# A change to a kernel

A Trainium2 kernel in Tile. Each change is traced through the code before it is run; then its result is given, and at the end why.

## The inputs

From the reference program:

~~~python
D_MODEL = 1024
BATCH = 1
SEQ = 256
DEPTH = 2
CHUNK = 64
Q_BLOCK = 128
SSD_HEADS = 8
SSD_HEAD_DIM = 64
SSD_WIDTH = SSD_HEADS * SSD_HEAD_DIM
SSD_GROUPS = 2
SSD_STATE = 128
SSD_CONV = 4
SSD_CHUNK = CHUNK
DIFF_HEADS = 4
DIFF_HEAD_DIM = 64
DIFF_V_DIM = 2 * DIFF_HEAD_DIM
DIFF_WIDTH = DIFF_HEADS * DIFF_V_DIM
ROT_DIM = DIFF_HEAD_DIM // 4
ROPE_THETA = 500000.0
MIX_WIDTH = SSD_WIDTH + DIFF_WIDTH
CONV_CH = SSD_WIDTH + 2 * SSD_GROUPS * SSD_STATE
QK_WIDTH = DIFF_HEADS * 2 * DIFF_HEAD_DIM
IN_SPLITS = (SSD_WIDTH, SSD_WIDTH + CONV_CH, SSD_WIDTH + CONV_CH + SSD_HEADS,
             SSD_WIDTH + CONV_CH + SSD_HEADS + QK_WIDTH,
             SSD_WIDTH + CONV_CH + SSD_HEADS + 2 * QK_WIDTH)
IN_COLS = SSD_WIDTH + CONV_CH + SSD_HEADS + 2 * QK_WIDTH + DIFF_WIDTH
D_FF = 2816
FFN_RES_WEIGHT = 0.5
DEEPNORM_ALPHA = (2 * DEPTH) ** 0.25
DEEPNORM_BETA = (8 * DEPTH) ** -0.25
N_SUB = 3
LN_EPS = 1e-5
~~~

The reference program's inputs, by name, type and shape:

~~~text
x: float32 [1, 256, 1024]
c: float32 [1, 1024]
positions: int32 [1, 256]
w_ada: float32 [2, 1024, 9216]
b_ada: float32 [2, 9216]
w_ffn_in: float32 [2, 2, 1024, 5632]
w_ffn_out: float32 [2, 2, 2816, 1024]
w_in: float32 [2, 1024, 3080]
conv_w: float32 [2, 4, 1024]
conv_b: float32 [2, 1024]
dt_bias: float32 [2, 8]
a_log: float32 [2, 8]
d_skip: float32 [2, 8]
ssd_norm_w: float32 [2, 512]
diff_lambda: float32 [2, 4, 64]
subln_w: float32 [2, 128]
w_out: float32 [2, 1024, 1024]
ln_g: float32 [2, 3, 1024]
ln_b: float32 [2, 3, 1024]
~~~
⁂
AIM OF THE EXERCISE
Retype, exactly and in full, the listing from its first line to the one holding "QK_WIDTH = DIFF_HEADS * 2 * DIFF_HEAD_DIM", both included.

WRITTEN ANSWER
# A change to a kernel

A Trainium2 kernel in Tile. Each change is traced through the code before it is run; then its result is given, and at the end why.

## The inputs

From the reference program:

~~~python
D_MODEL = 1024
BATCH = 1
SEQ = 256
DEPTH = 2
CHUNK = 64
Q_BLOCK = 128
SSD_HEADS = 8
SSD_HEAD_DIM = 64
SSD_WIDTH = SSD_HEADS * SSD_HEAD_DIM
SSD_GROUPS = 2
SSD_STATE = 128
SSD_CONV = 4
SSD_CHUNK = CHUNK
DIFF_HEADS = 4
DIFF_HEAD_DIM = 64
DIFF_V_DIM = 2 * DIFF_HEAD_DIM
DIFF_WIDTH = DIFF_HEADS * DIFF_V_DIM
ROT_DIM = DIFF_HEAD_DIM // 4
ROPE_THETA = 500000.0
MIX_WIDTH = SSD_WIDTH + DIFF_WIDTH
CONV_CH = SSD_WIDTH + 2 * SSD_GROUPS * SSD_STATE
QK_WIDTH = DIFF_HEADS * 2 * DIFF_HEAD_DIM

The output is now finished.